> [What needs to be done]: Whenever a line in the data contains "shape", show that line.
====
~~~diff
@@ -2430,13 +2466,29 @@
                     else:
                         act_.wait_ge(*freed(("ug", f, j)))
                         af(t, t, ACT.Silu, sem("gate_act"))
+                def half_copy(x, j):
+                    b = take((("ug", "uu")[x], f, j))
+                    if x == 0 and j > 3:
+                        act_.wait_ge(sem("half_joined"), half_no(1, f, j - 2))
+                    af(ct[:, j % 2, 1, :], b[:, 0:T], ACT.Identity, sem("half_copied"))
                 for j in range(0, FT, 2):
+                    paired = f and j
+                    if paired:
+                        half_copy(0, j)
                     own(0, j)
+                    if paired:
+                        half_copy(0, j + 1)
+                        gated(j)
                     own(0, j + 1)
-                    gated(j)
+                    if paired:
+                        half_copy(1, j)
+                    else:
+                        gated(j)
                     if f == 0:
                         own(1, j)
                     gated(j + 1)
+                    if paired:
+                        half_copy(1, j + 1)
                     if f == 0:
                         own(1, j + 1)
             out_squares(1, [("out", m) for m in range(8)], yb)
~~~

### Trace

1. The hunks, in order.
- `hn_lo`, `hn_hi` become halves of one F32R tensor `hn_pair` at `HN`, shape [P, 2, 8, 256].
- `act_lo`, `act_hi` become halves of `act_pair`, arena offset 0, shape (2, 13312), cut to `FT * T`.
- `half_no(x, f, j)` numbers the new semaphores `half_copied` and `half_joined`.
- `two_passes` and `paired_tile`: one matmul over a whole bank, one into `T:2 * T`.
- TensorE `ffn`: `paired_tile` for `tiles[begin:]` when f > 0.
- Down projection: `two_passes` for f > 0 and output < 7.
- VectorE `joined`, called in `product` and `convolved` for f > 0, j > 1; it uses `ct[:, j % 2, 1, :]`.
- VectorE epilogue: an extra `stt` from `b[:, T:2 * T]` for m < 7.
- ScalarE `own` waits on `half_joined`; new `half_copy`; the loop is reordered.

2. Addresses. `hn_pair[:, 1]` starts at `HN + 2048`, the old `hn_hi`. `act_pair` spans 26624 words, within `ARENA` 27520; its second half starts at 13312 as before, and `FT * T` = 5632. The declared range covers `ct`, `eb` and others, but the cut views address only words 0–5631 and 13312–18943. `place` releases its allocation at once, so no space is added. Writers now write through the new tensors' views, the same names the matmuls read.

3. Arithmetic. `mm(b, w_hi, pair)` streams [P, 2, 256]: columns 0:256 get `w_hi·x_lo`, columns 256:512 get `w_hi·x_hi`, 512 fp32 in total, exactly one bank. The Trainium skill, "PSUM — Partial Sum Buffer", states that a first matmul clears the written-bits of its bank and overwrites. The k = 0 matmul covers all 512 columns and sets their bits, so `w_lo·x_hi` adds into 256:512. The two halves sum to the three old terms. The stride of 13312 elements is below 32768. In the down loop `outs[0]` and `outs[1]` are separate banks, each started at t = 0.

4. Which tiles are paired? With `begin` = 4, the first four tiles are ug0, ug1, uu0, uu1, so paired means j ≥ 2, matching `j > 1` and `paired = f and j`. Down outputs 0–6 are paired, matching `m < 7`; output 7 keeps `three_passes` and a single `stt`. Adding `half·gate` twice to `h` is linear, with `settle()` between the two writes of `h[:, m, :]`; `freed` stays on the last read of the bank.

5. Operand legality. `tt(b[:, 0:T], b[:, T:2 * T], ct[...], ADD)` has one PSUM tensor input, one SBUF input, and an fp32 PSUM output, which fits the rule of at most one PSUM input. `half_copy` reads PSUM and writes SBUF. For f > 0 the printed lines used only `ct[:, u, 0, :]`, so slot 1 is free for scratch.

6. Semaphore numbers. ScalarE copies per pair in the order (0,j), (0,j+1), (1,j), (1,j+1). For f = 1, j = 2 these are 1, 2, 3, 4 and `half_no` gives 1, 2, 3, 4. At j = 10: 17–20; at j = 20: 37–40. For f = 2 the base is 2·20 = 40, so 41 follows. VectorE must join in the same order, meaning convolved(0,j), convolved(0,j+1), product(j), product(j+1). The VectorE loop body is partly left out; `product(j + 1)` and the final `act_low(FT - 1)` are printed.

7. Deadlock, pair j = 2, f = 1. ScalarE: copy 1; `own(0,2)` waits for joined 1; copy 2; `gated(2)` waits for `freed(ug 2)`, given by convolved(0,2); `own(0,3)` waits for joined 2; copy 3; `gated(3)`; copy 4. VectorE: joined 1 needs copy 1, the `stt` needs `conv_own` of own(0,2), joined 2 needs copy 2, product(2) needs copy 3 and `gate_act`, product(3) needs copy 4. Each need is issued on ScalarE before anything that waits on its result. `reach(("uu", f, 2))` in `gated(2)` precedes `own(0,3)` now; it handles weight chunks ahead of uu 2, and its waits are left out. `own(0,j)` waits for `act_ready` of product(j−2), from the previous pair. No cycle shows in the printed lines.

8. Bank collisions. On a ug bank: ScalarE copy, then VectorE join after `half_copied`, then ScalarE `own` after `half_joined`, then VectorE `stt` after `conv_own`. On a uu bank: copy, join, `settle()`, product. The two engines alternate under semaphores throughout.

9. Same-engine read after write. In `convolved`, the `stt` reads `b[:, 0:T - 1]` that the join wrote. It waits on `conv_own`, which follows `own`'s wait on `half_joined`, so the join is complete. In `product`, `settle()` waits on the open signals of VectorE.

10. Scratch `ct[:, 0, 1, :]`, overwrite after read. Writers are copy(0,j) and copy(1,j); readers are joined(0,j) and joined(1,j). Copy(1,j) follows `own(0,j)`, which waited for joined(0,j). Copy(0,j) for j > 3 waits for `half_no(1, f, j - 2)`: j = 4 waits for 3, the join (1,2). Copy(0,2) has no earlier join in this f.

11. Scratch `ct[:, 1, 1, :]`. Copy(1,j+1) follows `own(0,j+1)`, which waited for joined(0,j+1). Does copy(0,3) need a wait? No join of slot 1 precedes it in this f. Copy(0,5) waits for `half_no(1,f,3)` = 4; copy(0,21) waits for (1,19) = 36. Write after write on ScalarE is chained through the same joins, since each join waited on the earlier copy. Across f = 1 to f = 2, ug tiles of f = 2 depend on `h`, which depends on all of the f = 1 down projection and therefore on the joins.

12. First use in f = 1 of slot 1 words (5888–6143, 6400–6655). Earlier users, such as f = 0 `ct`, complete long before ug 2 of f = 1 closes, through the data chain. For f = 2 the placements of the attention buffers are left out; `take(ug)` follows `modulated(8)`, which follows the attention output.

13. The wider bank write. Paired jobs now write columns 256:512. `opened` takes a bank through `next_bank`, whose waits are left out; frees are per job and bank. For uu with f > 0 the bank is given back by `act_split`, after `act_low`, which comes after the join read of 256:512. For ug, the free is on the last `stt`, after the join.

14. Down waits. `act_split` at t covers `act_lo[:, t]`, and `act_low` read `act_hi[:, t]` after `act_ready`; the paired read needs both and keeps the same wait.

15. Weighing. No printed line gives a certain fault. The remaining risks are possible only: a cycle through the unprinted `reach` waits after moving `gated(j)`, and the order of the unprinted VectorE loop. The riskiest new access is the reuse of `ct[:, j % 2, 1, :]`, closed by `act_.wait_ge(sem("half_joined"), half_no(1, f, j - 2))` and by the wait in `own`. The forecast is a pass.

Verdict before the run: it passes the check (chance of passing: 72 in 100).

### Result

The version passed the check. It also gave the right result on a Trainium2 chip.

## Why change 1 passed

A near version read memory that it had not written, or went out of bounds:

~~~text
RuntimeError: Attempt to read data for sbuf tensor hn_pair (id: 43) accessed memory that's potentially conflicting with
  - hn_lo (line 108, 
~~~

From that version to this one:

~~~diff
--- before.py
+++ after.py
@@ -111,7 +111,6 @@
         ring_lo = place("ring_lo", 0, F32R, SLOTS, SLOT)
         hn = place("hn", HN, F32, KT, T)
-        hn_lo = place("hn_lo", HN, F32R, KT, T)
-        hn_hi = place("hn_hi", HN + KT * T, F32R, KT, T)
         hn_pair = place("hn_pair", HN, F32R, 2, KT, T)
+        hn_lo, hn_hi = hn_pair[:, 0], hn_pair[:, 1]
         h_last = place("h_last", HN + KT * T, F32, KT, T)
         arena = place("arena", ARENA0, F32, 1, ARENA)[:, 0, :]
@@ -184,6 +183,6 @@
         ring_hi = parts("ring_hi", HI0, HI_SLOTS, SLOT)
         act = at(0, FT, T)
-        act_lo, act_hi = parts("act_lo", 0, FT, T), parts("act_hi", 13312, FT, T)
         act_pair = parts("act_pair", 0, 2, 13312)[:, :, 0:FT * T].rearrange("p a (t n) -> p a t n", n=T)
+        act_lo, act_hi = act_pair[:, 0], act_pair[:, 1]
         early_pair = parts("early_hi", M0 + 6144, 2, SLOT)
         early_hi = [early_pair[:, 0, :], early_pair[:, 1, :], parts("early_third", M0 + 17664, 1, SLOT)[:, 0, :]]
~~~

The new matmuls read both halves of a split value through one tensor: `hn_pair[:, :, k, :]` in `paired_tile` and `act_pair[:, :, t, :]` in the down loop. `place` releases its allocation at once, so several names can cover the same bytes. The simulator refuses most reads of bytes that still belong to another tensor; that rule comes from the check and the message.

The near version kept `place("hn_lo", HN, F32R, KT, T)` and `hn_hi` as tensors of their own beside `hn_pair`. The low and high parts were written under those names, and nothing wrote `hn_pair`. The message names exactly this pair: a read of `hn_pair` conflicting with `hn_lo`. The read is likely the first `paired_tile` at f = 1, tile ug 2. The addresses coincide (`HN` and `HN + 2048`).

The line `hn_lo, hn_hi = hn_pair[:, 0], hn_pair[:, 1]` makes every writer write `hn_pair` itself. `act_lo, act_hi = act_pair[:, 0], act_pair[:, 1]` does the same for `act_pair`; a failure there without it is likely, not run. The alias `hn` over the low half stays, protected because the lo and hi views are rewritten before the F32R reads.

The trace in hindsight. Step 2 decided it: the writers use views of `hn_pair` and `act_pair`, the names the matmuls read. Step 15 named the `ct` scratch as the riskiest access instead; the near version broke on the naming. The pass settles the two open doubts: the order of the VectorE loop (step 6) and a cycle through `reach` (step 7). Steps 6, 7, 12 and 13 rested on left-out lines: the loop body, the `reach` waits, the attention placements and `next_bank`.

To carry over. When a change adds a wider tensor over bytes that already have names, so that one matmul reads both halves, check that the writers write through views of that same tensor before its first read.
====
> [Answer]:
- `hn_lo`, `hn_hi` become halves of one F32R tensor `hn_pair` at `HN`, shape [P, 2, 8, 256].
- `act_lo`, `act_hi` become halves of `act_pair`, arena offset 0, shape (2, 13312), cut to `FT * T`.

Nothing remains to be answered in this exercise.